### WHAT TO DO
Once the line containing "- Schedule of" has been copied, stop; copy every line before it exactly, beginning with the first line of the material below.
● ● ● ● ●
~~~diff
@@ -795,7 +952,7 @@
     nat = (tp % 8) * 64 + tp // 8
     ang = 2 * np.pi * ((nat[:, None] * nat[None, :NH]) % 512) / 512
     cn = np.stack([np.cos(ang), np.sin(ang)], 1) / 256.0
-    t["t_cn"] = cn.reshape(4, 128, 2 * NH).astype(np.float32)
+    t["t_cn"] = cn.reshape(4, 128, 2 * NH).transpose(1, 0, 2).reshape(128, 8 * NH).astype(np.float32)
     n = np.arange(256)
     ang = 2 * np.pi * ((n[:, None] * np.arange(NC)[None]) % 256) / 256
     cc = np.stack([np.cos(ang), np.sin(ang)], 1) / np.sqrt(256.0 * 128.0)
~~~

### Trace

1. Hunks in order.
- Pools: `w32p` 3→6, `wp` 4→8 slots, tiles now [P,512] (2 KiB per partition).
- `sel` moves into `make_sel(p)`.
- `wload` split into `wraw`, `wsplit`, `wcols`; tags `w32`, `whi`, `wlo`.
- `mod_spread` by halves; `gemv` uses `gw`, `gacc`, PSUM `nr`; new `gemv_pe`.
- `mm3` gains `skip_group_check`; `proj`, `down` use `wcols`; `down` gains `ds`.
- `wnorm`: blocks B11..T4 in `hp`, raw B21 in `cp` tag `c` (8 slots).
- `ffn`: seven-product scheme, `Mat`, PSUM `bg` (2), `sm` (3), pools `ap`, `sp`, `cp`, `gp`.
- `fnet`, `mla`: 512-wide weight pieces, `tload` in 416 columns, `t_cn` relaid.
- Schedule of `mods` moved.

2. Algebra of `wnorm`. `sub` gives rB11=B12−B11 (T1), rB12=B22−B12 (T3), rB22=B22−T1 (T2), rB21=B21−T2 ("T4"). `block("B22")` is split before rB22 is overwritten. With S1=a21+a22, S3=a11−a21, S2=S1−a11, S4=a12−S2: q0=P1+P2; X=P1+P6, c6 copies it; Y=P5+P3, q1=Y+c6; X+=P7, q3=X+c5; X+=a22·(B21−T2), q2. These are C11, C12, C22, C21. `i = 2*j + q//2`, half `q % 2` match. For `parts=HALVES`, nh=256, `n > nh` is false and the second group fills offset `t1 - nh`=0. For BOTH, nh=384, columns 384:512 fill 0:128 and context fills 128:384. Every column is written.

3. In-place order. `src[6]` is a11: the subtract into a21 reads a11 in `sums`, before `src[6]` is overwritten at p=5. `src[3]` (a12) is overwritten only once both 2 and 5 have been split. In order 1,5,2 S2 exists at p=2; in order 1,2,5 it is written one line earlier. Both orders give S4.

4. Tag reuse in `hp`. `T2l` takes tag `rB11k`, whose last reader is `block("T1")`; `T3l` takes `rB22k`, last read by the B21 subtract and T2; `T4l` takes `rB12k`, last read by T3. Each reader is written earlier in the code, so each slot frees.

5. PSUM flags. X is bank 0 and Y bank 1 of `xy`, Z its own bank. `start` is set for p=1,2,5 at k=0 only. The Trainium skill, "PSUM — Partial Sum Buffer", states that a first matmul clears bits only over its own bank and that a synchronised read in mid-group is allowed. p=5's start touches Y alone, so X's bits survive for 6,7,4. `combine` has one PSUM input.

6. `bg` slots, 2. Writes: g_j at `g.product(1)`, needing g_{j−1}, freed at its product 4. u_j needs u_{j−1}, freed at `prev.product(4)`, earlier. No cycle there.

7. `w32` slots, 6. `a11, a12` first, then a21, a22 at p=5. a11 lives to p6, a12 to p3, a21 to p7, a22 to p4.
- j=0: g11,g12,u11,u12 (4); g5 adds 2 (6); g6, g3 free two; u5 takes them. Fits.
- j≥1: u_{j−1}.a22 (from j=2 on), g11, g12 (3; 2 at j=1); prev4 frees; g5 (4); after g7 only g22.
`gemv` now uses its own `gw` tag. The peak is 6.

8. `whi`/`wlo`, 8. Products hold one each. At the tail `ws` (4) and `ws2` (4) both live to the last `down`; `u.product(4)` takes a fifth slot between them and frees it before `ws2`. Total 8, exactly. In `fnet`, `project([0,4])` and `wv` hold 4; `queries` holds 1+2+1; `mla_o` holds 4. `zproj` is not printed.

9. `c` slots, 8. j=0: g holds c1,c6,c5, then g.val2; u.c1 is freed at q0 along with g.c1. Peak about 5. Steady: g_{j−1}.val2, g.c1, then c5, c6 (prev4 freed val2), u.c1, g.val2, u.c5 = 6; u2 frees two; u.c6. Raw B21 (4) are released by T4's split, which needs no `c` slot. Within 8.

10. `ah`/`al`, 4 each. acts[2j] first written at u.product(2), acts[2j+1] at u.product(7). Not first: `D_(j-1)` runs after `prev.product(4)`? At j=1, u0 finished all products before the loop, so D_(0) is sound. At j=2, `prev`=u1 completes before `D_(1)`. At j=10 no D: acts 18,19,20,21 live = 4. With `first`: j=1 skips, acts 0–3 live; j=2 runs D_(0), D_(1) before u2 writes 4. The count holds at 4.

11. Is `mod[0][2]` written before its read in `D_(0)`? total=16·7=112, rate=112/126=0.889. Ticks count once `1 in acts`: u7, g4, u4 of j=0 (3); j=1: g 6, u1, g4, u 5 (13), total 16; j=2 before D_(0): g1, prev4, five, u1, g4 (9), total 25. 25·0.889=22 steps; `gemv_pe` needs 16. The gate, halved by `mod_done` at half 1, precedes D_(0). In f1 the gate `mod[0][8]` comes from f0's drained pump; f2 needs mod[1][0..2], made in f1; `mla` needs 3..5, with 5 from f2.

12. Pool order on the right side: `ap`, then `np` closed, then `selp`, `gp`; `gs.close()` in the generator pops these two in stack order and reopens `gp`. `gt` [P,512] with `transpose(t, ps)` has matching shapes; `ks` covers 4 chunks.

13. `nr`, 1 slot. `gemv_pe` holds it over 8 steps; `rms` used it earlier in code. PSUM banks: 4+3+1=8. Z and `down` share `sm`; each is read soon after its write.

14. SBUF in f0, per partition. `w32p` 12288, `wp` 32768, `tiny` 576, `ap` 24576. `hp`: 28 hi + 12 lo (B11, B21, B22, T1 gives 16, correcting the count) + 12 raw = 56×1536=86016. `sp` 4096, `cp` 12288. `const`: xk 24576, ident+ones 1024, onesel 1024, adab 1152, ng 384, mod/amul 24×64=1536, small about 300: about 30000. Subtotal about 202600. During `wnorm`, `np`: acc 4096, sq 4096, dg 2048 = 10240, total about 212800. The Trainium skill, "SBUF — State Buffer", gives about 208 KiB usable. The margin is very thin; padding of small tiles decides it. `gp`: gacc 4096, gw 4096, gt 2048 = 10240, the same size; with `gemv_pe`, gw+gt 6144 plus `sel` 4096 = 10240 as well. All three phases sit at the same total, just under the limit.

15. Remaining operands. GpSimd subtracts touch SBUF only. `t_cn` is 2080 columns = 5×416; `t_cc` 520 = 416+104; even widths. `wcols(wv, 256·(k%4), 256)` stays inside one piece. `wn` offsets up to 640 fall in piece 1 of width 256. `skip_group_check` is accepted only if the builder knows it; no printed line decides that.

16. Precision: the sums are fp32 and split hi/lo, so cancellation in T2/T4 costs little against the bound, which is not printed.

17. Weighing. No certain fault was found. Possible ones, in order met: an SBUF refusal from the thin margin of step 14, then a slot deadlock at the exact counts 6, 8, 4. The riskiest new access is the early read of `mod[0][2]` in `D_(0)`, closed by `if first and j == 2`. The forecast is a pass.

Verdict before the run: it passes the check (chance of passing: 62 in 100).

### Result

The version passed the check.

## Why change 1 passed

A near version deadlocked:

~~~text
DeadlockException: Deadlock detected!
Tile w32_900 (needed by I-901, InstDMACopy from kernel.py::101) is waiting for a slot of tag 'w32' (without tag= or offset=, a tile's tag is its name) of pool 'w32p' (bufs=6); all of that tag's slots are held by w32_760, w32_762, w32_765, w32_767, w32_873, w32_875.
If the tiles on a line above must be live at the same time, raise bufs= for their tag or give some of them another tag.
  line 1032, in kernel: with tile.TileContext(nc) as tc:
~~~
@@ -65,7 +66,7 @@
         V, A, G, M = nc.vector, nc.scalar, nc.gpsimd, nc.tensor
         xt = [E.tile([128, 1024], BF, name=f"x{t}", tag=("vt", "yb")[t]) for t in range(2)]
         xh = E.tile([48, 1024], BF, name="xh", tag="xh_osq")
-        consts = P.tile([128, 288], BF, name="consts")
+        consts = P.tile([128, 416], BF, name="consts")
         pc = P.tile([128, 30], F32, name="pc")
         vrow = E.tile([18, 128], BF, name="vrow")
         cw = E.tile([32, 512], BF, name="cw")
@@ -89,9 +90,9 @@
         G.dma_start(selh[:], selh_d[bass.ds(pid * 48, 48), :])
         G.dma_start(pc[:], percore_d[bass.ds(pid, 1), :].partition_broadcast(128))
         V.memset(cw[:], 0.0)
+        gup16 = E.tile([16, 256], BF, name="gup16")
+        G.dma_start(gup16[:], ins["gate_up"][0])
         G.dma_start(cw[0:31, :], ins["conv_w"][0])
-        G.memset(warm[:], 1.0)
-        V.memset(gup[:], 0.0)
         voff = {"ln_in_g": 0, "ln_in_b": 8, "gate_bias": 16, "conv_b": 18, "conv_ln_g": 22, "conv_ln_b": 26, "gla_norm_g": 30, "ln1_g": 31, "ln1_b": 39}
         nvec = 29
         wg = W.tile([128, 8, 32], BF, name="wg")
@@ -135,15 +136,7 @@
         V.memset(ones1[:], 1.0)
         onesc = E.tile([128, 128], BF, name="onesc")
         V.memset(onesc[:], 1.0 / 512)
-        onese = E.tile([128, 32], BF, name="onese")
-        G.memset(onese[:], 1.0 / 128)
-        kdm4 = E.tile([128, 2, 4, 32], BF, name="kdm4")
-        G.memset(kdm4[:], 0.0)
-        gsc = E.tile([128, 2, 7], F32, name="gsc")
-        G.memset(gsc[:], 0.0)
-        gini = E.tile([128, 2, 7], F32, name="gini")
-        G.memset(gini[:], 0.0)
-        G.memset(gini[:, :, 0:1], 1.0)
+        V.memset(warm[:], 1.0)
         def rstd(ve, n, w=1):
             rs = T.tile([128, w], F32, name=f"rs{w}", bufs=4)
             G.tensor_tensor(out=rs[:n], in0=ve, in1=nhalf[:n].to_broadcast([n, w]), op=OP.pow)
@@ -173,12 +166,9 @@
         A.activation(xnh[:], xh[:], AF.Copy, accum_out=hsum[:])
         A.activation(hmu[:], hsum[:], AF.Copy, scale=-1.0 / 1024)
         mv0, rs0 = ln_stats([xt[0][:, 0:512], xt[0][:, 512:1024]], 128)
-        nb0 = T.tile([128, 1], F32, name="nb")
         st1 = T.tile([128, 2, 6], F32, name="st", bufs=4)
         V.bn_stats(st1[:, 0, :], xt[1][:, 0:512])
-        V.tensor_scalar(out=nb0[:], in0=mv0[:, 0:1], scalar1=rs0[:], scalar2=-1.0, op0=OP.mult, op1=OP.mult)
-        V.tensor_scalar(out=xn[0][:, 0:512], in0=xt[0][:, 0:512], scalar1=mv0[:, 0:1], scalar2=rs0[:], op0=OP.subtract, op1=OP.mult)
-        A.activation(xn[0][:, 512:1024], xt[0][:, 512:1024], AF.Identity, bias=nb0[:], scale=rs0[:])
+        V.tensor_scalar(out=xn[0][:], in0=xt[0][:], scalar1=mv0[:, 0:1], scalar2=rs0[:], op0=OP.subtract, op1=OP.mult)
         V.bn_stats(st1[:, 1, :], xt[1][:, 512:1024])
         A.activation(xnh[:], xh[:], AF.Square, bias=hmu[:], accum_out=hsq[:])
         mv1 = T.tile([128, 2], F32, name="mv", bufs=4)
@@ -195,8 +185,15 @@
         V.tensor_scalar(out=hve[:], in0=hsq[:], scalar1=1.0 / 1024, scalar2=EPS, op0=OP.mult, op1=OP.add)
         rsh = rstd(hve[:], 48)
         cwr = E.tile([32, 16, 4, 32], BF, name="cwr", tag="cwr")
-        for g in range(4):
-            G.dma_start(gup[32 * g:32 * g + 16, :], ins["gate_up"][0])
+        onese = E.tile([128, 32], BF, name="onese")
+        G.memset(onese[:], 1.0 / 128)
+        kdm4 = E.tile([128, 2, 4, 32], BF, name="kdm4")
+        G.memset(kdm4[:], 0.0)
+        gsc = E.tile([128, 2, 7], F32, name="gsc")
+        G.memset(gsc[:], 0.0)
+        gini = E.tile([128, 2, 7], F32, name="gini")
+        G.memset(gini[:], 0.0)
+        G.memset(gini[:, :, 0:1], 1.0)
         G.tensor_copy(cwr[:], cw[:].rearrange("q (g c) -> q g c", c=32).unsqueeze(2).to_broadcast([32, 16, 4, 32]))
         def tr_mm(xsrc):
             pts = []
● ● ● ● ●
### REPLY
~~~diff
@@ -795,7 +952,7 @@
     nat = (tp % 8) * 64 + tp // 8
     ang = 2 * np.pi * ((nat[:, None] * nat[None, :NH]) % 512) / 512
     cn = np.stack([np.cos(ang), np.sin(ang)], 1) / 256.0
-    t["t_cn"] = cn.reshape(4, 128, 2 * NH).astype(np.float32)
+    t["t_cn"] = cn.reshape(4, 128, 2 * NH).transpose(1, 0, 2).reshape(128, 8 * NH).astype(np.float32)
     n = np.arange(256)
     ang = 2 * np.pi * ((n[:, None] * np.arange(NC)[None]) % 256) / 256
     cc = np.stack([np.cos(ang), np.sin(ang)], 1) / np.sqrt(256.0 * 128.0)
~~~

### Trace

1. Hunks in order.
- Pools: `w32p` 3→6, `wp` 4→8 slots, tiles now [P,512] (2 KiB per partition).
- `sel` moves into `make_sel(p)`.
- `wload` split into `wraw`, `wsplit`, `wcols`; tags `w32`, `whi`, `wlo`.
- `mod_spread` by halves; `gemv` uses `gw`, `gacc`, PSUM `nr`; new `gemv_pe`.
- `mm3` gains `skip_group_check`; `proj`, `down` use `wcols`; `down` gains `ds`.
- `wnorm`: blocks B11..T4 in `hp`, raw B21 in `cp` tag `c` (8 slots).
- `ffn`: seven-product scheme, `Mat`, PSUM `bg` (2), `sm` (3), pools `ap`, `sp`, `cp`, `gp`.
- `fnet`, `mla`: 512-wide weight pieces, `tload` in 416 columns, `t_cn` relaid.
- Schedule of `mods` moved.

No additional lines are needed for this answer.